What to work on: In how many lines of the listing does the word "once" appear? Reply with the number only.

Material supplied:
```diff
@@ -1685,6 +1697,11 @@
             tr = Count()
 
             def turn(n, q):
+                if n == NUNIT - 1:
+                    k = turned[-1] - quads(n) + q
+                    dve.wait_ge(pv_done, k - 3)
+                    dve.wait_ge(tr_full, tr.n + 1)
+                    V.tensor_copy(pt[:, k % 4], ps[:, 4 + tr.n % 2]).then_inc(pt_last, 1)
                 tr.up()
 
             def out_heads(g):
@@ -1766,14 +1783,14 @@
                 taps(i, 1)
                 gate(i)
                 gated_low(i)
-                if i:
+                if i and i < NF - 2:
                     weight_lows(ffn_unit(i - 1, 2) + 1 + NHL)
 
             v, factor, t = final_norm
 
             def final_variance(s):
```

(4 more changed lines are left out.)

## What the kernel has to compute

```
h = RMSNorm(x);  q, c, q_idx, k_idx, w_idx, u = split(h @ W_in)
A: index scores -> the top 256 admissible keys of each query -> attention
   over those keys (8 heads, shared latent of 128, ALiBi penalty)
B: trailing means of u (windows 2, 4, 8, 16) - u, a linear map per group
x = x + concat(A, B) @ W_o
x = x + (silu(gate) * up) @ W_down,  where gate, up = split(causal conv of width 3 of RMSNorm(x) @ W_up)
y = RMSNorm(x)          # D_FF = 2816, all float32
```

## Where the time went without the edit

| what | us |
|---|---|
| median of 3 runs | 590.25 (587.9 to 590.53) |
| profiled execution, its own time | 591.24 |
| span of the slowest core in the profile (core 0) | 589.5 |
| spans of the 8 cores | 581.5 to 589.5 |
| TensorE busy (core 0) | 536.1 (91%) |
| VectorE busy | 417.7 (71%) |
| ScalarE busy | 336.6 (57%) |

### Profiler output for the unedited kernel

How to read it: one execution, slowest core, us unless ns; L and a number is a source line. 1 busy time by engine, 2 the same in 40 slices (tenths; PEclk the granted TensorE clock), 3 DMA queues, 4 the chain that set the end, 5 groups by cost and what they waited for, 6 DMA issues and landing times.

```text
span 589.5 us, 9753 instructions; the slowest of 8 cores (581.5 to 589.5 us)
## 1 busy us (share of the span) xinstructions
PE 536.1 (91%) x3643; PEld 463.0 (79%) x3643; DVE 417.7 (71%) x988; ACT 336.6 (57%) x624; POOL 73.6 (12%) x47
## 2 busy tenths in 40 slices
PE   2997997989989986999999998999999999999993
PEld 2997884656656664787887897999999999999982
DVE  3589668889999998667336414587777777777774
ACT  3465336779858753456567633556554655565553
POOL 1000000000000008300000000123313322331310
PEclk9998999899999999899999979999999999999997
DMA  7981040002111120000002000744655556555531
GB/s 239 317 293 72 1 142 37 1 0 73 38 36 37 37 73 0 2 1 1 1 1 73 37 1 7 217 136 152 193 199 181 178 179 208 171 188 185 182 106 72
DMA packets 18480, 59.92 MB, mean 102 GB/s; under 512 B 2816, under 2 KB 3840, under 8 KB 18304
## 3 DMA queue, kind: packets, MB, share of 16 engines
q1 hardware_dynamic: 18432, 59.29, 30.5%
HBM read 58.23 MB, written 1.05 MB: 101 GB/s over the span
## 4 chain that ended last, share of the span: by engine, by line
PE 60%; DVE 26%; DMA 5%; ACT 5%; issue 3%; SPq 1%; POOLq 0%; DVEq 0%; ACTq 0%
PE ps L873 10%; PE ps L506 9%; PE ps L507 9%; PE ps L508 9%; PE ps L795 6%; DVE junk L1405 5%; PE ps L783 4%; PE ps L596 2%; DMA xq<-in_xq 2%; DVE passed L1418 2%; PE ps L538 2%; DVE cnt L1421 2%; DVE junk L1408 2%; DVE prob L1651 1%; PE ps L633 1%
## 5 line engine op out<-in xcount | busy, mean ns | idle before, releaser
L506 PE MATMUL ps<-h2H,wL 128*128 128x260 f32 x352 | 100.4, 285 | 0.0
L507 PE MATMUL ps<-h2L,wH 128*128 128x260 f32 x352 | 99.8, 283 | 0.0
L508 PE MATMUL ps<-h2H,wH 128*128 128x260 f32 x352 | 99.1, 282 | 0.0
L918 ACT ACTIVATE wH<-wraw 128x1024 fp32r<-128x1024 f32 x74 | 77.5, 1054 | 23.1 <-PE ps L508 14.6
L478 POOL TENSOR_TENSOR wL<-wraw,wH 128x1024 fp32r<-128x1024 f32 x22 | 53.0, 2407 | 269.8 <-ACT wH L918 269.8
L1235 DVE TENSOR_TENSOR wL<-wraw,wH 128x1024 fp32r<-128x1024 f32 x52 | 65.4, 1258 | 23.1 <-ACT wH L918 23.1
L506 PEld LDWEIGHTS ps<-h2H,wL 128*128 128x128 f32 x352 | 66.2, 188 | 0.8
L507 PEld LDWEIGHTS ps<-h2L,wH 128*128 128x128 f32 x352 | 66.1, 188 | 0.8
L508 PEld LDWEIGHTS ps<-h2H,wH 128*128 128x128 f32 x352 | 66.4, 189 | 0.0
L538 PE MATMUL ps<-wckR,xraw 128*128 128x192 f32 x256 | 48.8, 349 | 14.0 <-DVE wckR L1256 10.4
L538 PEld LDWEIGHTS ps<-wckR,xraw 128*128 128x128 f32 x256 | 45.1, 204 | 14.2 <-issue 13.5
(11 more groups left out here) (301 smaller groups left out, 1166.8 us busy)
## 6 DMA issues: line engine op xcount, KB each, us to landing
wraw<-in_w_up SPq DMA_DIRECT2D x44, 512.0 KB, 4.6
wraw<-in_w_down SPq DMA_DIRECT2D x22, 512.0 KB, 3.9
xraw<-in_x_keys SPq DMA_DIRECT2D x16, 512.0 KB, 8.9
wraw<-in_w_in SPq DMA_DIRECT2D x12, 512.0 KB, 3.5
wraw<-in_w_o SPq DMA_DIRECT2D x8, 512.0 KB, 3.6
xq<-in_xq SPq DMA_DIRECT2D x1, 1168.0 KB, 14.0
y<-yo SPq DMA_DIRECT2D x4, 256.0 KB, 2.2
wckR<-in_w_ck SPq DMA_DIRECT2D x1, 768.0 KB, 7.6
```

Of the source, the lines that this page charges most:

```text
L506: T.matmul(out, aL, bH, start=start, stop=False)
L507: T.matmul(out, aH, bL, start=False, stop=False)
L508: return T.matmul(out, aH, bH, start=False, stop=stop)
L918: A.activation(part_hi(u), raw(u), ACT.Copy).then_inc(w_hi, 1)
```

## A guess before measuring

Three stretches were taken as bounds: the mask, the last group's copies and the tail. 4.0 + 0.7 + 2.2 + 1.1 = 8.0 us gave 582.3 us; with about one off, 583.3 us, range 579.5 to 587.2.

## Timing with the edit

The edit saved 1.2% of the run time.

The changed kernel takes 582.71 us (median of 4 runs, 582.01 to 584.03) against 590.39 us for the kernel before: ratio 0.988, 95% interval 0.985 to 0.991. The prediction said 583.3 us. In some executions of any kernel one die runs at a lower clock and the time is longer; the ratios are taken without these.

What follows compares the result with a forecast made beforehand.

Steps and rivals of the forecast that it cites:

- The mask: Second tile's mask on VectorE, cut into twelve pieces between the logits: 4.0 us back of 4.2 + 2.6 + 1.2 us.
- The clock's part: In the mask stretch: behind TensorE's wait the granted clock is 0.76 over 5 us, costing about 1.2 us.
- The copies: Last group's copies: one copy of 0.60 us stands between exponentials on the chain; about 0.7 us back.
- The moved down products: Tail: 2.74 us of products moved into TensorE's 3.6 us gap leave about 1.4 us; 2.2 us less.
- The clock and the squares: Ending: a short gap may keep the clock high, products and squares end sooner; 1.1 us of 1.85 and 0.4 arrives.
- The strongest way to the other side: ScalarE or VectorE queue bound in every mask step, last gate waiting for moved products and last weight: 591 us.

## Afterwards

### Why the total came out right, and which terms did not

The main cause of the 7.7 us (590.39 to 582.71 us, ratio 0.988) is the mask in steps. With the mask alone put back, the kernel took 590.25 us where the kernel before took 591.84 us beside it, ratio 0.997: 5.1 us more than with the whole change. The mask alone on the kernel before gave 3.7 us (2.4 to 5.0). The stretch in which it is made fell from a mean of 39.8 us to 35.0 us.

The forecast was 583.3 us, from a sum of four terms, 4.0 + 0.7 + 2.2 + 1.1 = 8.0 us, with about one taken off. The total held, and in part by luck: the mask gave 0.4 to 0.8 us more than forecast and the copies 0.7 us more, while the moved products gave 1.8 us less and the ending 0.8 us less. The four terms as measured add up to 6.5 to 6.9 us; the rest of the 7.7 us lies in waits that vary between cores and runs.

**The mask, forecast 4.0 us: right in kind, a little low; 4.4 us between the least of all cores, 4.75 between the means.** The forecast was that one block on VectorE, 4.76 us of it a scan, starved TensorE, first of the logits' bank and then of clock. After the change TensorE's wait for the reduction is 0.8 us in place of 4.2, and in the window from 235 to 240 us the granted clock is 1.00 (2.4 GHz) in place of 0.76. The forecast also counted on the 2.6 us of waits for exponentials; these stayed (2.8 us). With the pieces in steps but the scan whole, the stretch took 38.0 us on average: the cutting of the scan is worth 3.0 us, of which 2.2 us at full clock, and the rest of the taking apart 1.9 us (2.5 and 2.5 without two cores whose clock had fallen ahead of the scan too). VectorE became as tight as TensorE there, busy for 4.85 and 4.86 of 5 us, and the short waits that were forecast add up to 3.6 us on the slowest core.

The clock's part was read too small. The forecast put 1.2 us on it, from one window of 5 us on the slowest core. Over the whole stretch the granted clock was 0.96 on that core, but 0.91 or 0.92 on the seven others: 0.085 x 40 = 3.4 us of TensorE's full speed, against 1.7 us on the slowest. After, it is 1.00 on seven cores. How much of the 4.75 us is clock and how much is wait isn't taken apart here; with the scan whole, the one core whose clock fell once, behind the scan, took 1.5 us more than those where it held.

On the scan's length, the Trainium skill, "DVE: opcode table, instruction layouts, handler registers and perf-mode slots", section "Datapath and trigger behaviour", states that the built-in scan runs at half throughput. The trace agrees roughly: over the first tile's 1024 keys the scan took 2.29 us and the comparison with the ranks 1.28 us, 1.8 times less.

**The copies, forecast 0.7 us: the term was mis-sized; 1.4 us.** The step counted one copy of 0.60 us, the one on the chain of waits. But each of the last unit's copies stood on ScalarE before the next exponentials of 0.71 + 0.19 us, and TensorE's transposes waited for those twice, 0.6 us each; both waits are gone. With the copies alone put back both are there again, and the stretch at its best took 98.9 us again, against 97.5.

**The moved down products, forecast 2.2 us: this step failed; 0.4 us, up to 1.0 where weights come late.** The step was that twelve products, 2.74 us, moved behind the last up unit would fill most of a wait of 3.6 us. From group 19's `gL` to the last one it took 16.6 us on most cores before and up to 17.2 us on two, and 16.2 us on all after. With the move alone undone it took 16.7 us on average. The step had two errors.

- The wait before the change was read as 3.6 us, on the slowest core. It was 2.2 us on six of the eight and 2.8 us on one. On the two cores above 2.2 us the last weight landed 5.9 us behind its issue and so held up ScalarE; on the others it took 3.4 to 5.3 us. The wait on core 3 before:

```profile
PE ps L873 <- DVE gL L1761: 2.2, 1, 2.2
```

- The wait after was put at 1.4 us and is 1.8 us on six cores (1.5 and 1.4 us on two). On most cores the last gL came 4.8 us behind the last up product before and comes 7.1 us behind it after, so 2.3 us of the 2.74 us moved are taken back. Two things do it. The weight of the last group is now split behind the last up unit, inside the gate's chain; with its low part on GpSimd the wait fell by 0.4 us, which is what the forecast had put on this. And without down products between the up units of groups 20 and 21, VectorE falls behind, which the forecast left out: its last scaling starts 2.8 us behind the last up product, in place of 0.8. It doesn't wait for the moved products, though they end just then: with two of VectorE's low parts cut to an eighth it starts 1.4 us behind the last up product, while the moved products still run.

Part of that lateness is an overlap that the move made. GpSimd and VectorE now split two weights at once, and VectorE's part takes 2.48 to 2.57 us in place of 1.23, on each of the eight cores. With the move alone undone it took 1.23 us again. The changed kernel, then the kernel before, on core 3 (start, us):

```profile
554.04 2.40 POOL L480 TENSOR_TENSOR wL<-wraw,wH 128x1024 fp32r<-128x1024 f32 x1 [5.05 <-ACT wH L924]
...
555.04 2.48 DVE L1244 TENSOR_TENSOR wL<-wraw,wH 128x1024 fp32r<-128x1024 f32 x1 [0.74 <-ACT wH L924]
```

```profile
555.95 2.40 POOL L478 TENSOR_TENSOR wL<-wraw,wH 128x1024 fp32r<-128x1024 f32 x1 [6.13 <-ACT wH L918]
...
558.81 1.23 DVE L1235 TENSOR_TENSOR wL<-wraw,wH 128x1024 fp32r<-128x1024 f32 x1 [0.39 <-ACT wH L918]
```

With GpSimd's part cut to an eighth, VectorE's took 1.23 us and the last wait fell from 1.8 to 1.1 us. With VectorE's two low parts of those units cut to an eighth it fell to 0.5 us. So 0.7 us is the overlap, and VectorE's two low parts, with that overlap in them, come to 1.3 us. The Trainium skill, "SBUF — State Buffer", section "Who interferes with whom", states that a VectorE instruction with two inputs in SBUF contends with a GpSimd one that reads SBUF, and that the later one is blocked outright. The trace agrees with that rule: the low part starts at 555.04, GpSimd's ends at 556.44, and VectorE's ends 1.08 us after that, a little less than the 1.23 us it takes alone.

Expected output: 2